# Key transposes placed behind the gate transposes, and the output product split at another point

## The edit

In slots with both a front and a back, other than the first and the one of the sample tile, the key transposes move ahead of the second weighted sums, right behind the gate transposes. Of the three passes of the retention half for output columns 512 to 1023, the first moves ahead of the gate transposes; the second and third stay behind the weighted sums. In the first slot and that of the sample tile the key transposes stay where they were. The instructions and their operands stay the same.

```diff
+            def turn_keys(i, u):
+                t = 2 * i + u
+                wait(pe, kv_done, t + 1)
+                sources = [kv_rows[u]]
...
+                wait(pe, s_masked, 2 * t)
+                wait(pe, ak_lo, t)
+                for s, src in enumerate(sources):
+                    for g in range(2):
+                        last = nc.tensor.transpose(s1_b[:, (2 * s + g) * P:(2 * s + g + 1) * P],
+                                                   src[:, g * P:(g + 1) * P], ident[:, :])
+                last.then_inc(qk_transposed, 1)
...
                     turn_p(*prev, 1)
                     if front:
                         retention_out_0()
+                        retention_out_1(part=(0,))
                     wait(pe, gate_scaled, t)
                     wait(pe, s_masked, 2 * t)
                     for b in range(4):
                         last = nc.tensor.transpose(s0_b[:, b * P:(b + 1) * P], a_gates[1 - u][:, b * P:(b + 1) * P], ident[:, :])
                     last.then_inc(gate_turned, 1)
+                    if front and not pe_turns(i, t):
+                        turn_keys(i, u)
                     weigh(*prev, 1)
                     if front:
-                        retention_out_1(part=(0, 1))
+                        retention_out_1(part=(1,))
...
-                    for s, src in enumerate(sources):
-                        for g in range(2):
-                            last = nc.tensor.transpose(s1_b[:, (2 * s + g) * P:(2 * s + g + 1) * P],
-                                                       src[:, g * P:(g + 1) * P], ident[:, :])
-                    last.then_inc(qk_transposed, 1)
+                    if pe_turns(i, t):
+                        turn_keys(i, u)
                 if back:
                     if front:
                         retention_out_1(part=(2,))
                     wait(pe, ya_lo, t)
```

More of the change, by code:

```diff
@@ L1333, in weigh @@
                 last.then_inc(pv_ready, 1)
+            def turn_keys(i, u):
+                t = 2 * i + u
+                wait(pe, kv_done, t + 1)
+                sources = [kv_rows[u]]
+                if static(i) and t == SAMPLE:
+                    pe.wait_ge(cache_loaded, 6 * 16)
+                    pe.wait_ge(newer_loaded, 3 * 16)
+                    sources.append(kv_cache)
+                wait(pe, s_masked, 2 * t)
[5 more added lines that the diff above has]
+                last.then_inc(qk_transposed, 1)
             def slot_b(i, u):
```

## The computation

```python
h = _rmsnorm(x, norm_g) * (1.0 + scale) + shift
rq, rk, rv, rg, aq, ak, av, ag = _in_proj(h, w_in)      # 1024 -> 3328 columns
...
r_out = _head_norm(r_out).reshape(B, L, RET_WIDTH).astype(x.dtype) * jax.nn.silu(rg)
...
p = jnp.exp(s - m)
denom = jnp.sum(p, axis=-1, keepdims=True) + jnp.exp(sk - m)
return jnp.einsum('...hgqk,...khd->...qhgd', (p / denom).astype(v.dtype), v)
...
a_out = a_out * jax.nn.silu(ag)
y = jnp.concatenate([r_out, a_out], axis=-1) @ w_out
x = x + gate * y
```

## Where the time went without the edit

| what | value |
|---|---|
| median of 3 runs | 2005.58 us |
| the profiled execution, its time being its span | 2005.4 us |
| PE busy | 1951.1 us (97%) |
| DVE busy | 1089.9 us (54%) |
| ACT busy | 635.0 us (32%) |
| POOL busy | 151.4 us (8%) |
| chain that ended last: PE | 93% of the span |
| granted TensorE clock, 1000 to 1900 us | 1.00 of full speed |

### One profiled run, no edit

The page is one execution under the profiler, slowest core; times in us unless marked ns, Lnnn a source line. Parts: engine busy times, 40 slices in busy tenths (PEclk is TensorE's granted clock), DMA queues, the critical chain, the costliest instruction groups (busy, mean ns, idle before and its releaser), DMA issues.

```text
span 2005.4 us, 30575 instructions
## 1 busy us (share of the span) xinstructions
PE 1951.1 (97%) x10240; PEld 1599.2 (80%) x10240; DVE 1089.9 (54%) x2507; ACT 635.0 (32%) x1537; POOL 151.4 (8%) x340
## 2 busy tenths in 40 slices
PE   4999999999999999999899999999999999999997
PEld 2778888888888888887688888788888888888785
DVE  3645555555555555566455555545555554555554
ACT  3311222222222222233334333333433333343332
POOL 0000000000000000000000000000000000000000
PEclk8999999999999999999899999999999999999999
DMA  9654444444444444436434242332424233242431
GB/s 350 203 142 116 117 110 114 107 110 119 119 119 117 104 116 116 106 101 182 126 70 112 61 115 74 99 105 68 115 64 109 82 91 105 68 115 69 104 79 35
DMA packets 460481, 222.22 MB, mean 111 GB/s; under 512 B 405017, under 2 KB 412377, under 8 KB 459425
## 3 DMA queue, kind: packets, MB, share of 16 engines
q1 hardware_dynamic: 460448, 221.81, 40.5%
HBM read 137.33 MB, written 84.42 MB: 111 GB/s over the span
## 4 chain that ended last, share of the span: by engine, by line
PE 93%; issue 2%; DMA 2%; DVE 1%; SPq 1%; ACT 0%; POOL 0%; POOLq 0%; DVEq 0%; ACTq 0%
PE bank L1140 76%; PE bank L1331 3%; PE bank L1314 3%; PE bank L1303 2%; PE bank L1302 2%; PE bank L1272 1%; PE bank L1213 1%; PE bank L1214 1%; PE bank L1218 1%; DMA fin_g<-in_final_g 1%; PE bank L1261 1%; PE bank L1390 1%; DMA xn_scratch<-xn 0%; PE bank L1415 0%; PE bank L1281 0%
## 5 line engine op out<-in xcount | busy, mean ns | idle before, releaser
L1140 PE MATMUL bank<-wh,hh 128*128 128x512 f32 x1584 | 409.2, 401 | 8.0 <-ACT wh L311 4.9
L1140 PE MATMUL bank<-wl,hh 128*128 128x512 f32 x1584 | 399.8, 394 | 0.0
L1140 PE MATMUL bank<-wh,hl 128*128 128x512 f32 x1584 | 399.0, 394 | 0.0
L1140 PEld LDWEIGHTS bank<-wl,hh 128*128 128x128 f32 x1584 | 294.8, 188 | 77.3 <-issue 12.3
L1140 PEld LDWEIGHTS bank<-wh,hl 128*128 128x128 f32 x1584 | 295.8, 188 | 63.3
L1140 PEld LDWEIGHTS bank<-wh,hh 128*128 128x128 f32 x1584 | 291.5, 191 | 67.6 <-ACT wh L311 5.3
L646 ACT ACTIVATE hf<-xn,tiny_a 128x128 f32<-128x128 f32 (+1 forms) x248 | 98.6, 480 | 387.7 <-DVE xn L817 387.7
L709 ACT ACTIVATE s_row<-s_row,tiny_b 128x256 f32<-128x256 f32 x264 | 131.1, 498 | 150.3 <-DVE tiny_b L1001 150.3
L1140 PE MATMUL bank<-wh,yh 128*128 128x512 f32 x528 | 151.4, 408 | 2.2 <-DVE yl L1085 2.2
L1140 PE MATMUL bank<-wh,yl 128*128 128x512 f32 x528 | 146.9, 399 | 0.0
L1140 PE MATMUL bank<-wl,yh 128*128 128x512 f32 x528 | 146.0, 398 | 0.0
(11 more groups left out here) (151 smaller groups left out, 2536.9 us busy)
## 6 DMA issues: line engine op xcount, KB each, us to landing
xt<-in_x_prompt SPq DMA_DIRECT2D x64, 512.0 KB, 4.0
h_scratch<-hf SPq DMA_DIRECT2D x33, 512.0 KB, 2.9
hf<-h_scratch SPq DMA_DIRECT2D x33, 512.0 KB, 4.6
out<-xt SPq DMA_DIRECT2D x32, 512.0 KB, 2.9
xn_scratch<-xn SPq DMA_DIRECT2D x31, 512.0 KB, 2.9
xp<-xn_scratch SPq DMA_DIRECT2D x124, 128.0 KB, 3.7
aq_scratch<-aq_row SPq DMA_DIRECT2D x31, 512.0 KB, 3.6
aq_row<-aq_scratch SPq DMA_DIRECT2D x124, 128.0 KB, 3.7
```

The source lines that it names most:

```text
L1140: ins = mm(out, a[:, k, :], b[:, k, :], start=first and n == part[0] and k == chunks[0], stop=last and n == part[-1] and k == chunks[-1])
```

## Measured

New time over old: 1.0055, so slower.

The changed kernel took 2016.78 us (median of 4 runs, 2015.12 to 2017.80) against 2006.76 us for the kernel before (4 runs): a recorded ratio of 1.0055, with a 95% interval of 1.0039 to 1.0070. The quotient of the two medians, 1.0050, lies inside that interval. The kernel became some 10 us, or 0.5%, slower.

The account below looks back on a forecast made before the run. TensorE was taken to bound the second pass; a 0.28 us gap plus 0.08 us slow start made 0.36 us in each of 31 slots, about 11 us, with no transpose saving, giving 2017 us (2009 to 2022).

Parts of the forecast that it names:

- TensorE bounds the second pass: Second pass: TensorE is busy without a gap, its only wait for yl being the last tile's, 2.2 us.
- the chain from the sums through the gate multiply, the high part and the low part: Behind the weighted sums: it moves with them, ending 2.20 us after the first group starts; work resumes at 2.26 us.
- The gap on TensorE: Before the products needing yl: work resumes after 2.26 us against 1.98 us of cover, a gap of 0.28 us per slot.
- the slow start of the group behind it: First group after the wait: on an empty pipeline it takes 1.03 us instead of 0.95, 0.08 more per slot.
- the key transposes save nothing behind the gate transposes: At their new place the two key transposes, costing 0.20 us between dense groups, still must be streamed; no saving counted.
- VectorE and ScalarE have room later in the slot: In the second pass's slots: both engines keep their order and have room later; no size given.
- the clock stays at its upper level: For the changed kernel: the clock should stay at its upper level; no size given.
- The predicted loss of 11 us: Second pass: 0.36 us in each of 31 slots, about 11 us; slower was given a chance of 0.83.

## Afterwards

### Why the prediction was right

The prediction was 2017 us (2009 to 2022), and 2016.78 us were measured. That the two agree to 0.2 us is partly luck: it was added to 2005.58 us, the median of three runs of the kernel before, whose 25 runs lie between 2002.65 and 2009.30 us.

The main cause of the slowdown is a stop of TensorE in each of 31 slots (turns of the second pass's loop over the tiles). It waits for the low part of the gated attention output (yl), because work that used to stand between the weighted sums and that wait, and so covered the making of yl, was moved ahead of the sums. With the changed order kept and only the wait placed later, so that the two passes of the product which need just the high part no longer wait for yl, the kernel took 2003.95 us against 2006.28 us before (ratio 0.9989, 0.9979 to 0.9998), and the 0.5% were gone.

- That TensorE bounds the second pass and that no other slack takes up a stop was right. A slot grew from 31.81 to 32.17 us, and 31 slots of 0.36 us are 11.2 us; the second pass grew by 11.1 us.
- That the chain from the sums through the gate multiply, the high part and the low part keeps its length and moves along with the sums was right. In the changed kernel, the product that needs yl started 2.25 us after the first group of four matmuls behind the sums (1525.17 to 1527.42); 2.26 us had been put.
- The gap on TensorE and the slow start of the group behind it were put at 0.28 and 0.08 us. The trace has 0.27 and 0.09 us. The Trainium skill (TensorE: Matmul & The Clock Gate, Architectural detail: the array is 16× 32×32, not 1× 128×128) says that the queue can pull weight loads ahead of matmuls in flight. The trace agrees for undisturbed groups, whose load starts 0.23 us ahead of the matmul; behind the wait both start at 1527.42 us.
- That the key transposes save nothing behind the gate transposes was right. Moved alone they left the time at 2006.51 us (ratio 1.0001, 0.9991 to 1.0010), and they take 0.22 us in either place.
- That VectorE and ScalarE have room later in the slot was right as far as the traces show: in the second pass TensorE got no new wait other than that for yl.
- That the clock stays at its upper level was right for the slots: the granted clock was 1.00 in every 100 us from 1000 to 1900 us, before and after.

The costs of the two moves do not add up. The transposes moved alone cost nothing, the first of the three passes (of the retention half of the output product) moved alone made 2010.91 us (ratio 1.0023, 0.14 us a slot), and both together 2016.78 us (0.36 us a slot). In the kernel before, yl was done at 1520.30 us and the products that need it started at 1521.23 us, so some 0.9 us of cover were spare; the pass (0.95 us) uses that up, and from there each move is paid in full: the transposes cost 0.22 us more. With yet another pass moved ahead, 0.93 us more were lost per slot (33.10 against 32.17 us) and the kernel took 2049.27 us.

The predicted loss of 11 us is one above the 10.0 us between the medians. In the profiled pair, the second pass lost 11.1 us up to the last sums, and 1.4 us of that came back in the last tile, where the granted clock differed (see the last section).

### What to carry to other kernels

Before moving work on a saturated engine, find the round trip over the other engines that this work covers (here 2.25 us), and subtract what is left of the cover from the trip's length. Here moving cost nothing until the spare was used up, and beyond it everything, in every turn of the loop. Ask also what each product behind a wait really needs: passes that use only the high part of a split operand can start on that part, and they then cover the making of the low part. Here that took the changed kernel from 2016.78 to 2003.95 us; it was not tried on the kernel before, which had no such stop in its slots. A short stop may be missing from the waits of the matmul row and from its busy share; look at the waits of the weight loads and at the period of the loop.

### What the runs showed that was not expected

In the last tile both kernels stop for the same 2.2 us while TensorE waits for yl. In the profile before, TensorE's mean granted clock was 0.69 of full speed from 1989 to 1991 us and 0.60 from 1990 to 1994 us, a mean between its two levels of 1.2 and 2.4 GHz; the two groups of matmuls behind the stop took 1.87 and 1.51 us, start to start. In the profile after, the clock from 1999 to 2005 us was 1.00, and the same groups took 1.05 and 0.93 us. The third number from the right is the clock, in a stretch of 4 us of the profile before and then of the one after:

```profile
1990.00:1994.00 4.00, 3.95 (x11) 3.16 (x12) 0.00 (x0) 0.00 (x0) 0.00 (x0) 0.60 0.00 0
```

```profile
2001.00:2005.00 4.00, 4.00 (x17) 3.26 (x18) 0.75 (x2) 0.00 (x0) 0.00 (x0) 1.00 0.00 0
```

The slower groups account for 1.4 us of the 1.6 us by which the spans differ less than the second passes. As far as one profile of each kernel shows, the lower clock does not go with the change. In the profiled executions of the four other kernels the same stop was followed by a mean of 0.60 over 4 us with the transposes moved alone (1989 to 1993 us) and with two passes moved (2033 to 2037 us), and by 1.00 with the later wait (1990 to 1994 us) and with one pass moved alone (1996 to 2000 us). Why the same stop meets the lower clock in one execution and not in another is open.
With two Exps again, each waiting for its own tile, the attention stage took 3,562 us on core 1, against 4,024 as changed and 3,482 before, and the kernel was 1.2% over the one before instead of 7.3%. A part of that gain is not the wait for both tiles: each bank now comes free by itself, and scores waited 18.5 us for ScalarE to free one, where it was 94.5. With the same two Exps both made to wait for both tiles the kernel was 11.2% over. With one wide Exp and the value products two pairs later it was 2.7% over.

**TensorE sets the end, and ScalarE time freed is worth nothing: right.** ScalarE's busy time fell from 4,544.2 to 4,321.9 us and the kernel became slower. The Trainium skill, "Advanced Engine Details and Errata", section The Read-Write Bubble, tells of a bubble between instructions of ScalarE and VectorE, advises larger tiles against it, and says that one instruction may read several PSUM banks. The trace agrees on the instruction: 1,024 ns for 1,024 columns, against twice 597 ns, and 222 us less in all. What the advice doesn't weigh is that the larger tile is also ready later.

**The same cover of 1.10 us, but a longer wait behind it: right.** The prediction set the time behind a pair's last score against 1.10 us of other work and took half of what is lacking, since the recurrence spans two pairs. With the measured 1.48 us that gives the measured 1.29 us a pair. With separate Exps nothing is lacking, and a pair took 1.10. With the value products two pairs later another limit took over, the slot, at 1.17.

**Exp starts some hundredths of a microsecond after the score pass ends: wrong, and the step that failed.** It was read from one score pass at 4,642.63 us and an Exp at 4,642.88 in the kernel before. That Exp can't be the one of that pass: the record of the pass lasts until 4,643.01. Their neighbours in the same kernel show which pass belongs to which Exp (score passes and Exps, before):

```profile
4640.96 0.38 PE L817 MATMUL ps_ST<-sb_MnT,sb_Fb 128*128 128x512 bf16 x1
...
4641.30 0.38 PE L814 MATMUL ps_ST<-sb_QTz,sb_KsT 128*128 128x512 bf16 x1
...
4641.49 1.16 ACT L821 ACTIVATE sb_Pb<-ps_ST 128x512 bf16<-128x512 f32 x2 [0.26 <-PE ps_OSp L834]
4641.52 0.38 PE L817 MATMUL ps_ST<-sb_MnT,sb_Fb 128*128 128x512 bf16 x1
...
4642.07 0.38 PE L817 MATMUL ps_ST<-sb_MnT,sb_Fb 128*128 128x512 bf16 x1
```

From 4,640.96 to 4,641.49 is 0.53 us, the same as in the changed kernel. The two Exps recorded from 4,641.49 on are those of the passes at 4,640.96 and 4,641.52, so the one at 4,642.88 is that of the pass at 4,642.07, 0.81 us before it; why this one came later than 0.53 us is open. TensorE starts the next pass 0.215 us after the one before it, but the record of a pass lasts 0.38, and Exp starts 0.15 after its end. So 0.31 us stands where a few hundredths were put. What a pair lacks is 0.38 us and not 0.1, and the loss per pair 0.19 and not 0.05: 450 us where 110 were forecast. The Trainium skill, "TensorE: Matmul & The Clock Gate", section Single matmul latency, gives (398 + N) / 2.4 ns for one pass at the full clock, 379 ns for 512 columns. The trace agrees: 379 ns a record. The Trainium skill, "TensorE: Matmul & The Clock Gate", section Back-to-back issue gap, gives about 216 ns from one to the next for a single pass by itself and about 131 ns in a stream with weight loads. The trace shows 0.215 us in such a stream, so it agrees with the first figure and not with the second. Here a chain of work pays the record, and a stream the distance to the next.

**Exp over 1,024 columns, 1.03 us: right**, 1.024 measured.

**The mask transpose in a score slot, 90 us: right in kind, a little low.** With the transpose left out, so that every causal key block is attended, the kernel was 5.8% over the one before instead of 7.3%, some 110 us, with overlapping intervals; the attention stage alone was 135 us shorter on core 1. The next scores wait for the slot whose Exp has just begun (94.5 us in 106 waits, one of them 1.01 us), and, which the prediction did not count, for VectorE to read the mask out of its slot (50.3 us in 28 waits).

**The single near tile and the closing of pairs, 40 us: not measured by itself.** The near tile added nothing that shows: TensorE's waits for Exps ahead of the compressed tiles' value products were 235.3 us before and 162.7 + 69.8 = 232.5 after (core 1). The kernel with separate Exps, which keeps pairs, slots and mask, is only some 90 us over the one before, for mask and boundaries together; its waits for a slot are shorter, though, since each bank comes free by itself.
--*--
Out of the entries, report each line that contains the word "made".

The account below looks back on a forecast made before the run. TensorE was taken to bound the second pass; a 0.28 us gap plus 0.08 us slow start made 0.36 us in each of 31 slots, about 11 us, with no transpose saving, giving 2017 us (2009 to 2022).
The costs of the two moves do not add up. The transposes moved alone cost nothing, the first of the three passes (of the retention half of the output product) moved alone made 2010.91 us (ratio 1.0023, 0.14 us a slot), and both together 2016.78 us (0.36 us a slot). In the kernel before, yl was done at 1520.30 us and the products that need it started at 1521.23 us, so some 0.9 us of cover were spare; the pass (0.95 us) uses that up, and from there each move is paid in full: the transposes cost 0.22 us more. With yet another pass moved ahead, 0.93 us more were lost per slot (33.10 against 32.17 us) and the kernel took 2049.27 us.
With two Exps again, each waiting for its own tile, the attention stage took 3,562 us on core 1, against 4,024 as changed and 3,482 before, and the kernel was 1.2% over the one before instead of 7.3%. A part of that gain is not the wait for both tiles: each bank now comes free by itself, and scores waited 18.5 us for ScalarE to free one, where it was 94.5. With the same two Exps both made to wait for both tiles the kernel was 11.2% over. With one wide Exp and the value products two pairs later it was 2.7% over.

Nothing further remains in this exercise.